Task goal: Of the lines listed below, return exactly those that run from the line containing "CONV_GROUPS = 8" through the line containing "EXPERT_FF, D_MODEL), EXPERT_FF", both included.
*** Opening of Records for this exercise ***
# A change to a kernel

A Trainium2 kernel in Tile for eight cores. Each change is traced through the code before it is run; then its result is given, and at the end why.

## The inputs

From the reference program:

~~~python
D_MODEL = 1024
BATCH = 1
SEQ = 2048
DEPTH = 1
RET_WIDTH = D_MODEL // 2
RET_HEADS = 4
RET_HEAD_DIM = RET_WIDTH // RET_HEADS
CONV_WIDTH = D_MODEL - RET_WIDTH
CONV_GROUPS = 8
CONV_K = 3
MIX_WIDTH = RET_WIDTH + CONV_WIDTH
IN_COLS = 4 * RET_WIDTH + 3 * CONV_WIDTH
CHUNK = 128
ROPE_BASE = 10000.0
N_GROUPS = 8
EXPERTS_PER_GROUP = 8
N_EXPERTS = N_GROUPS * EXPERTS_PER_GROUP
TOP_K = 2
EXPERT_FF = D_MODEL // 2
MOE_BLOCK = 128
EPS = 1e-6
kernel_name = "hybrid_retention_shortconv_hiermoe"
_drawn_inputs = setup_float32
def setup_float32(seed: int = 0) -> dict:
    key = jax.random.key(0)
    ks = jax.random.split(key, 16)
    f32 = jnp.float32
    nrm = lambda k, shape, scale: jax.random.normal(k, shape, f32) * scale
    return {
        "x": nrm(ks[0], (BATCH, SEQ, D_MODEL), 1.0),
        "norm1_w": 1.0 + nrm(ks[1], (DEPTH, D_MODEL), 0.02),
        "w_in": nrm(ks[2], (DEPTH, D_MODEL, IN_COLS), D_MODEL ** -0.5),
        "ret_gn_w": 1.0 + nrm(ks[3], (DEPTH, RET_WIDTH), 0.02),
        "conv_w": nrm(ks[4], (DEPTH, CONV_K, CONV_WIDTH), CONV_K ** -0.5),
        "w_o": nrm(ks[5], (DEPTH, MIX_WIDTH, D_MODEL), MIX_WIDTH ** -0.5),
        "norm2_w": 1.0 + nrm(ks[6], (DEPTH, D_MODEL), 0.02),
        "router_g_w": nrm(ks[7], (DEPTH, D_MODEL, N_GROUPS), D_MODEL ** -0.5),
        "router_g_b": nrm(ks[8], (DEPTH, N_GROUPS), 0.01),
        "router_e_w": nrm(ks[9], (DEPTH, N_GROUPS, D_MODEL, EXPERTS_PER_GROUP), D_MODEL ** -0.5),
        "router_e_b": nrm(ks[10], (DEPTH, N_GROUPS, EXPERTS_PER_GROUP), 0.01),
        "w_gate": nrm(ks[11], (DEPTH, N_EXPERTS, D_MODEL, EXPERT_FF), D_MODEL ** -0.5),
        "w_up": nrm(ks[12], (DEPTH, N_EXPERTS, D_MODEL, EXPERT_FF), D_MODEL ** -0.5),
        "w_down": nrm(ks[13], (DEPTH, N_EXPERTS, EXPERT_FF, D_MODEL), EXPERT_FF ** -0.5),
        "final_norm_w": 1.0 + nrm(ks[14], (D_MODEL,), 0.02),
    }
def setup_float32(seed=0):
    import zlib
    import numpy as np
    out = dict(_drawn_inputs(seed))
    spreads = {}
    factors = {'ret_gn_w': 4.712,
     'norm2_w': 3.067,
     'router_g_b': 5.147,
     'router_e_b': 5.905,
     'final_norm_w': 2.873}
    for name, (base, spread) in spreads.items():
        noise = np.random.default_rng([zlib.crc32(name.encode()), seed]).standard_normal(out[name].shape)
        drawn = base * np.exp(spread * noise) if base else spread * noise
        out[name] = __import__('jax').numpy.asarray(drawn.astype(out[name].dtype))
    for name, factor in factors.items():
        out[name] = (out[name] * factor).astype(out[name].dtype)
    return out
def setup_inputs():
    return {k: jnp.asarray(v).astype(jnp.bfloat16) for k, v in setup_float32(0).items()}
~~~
*** Close of Records for this exercise ***
Output below:
CONV_GROUPS = 8
CONV_K = 3
MIX_WIDTH = RET_WIDTH + CONV_WIDTH
IN_COLS = 4 * RET_WIDTH + 3 * CONV_WIDTH
CHUNK = 128
ROPE_BASE = 10000.0
N_GROUPS = 8
EXPERTS_PER_GROUP = 8
N_EXPERTS = N_GROUPS * EXPERTS_PER_GROUP
TOP_K = 2
EXPERT_FF = D_MODEL // 2
MOE_BLOCK = 128
EPS = 1e-6
kernel_name = "hybrid_retention_shortconv_hiermoe"
_drawn_inputs = setup_float32
def setup_float32(seed: int = 0) -> dict:
    key = jax.random.key(0)
    ks = jax.random.split(key, 16)
    f32 = jnp.float32
    nrm = lambda k, shape, scale: jax.random.normal(k, shape, f32) * scale
    return {
        "x": nrm(ks[0], (BATCH, SEQ, D_MODEL), 1.0),
        "norm1_w": 1.0 + nrm(ks[1], (DEPTH, D_MODEL), 0.02),
        "w_in": nrm(ks[2], (DEPTH, D_MODEL, IN_COLS), D_MODEL ** -0.5),
        "ret_gn_w": 1.0 + nrm(ks[3], (DEPTH, RET_WIDTH), 0.02),
        "conv_w": nrm(ks[4], (DEPTH, CONV_K, CONV_WIDTH), CONV_K ** -0.5),
        "w_o": nrm(ks[5], (DEPTH, MIX_WIDTH, D_MODEL), MIX_WIDTH ** -0.5),
        "norm2_w": 1.0 + nrm(ks[6], (DEPTH, D_MODEL), 0.02),
        "router_g_w": nrm(ks[7], (DEPTH, D_MODEL, N_GROUPS), D_MODEL ** -0.5),
        "router_g_b": nrm(ks[8], (DEPTH, N_GROUPS), 0.01),
        "router_e_w": nrm(ks[9], (DEPTH, N_GROUPS, D_MODEL, EXPERTS_PER_GROUP), D_MODEL ** -0.5),
        "router_e_b": nrm(ks[10], (DEPTH, N_GROUPS, EXPERTS_PER_GROUP), 0.01),
        "w_gate": nrm(ks[11], (DEPTH, N_EXPERTS, D_MODEL, EXPERT_FF), D_MODEL ** -0.5),
        "w_up": nrm(ks[12], (DEPTH, N_EXPERTS, D_MODEL, EXPERT_FF), D_MODEL ** -0.5),
        "w_down": nrm(ks[13], (DEPTH, N_EXPERTS, EXPERT_FF, D_MODEL), EXPERT_FF ** -0.5),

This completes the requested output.